• [YOUR TASK] Here are the records. Write out exactly the lines between the one holding "added for i>1." and the one holding "are four trips.", inclusive.

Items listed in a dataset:
%%

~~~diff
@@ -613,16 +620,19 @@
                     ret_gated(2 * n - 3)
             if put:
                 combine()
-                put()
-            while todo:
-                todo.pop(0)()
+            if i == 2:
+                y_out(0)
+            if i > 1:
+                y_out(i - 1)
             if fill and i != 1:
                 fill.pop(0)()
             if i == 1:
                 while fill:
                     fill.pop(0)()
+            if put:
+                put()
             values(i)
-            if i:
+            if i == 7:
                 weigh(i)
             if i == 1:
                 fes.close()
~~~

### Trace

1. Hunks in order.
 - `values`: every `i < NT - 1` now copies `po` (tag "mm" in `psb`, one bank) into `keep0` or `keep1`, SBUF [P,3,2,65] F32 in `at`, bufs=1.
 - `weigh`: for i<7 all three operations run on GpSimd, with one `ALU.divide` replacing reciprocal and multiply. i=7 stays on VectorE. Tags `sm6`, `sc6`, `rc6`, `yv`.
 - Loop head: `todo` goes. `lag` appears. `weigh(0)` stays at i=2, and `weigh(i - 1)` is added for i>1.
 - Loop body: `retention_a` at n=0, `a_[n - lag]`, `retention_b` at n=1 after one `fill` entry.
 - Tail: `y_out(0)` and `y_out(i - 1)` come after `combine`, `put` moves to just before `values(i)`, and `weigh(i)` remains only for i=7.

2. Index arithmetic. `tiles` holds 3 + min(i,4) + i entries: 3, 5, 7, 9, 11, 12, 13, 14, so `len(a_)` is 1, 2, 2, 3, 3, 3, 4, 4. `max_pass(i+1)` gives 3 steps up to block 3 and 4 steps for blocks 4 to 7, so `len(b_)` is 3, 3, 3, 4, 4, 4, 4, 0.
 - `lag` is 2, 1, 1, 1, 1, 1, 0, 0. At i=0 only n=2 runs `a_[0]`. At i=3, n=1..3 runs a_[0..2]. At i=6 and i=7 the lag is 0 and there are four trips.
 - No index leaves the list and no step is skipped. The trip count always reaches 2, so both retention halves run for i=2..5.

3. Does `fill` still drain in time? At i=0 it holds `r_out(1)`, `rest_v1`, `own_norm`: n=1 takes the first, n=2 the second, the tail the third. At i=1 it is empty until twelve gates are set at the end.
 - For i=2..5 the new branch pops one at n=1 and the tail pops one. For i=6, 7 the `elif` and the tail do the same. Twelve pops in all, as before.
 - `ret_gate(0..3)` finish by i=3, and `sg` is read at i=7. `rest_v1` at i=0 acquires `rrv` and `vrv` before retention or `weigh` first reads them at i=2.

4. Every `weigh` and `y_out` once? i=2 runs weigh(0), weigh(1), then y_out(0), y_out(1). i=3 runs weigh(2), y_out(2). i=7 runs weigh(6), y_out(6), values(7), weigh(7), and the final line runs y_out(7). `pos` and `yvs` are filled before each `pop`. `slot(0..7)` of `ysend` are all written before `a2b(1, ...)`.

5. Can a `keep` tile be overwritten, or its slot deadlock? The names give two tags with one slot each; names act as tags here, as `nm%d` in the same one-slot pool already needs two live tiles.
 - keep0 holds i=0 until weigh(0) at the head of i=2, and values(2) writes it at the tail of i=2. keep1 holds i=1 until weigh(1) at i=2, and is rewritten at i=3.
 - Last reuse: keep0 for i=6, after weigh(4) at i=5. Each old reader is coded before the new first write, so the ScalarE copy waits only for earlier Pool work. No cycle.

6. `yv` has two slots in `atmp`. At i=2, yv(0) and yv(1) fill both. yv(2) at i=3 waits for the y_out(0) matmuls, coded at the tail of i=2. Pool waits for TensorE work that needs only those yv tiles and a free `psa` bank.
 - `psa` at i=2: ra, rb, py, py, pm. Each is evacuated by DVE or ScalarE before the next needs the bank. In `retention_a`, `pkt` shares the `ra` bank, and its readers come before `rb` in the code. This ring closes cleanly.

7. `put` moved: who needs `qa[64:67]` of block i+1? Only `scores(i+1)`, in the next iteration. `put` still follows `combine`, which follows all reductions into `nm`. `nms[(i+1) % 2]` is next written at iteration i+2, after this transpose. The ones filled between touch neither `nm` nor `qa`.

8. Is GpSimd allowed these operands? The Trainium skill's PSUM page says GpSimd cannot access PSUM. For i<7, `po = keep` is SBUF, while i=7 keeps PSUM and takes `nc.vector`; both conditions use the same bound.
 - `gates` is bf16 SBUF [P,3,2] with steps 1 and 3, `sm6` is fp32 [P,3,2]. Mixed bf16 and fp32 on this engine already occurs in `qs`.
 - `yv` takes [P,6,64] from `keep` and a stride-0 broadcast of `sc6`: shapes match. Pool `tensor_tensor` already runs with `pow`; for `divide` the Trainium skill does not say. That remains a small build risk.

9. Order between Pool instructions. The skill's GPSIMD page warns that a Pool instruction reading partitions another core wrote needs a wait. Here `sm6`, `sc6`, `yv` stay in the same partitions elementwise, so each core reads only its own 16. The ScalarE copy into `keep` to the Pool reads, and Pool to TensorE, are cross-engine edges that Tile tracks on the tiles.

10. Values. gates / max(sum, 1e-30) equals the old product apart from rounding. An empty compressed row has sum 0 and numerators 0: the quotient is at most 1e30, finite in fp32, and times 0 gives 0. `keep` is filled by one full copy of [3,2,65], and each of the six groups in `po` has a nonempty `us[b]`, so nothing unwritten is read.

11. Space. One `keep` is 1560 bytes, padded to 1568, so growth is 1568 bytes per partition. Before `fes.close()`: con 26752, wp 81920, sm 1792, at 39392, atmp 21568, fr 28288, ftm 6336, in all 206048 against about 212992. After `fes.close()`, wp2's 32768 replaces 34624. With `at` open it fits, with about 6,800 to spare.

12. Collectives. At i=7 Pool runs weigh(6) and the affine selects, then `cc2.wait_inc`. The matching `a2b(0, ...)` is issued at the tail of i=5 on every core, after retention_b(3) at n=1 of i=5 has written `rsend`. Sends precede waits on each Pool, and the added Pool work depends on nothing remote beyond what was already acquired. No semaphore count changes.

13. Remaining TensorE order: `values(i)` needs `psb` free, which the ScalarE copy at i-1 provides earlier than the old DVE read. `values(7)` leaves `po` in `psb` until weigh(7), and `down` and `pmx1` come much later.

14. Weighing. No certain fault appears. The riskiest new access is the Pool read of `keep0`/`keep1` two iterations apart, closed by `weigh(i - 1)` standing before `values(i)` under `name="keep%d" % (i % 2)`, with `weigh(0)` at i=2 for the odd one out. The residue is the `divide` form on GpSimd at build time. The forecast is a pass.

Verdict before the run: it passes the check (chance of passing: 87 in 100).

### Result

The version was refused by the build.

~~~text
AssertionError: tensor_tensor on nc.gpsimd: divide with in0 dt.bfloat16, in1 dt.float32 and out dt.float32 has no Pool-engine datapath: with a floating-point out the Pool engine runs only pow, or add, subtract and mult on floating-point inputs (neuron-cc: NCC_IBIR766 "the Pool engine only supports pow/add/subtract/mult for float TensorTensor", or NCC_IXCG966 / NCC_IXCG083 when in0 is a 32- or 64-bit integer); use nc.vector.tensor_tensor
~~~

%%

• [RESULT FOR THIS TASK]
 - Loop head: `todo` goes. `lag` appears. `weigh(0)` stays at i=2, and `weigh(i - 1)` is added for i>1.
 - Loop body: `retention_a` at n=0, `a_[n - lag]`, `retention_b` at n=1 after one `fill` entry.
 - Tail: `y_out(0)` and `y_out(i - 1)` come after `combine`, `put` moves to just before `values(i)`, and `weigh(i)` remains only for i=7.

2. Index arithmetic. `tiles` holds 3 + min(i,4) + i entries: 3, 5, 7, 9, 11, 12, 13, 14, so `len(a_)` is 1, 2, 2, 3, 3, 3, 4, 4. `max_pass(i+1)` gives 3 steps up to block 3 and 4 steps for blocks 4 to 7, so `len(b_)` is 3, 3, 3, 4, 4, 4, 4, 0.
 - `lag` is 2, 1, 1, 1, 1, 1, 0, 0. At i=0 only n=2 runs `a_[0]`. At i=3, n=1..3 runs a_[0..2]. At i=6 and i=7 the lag is 0 and there are four trips.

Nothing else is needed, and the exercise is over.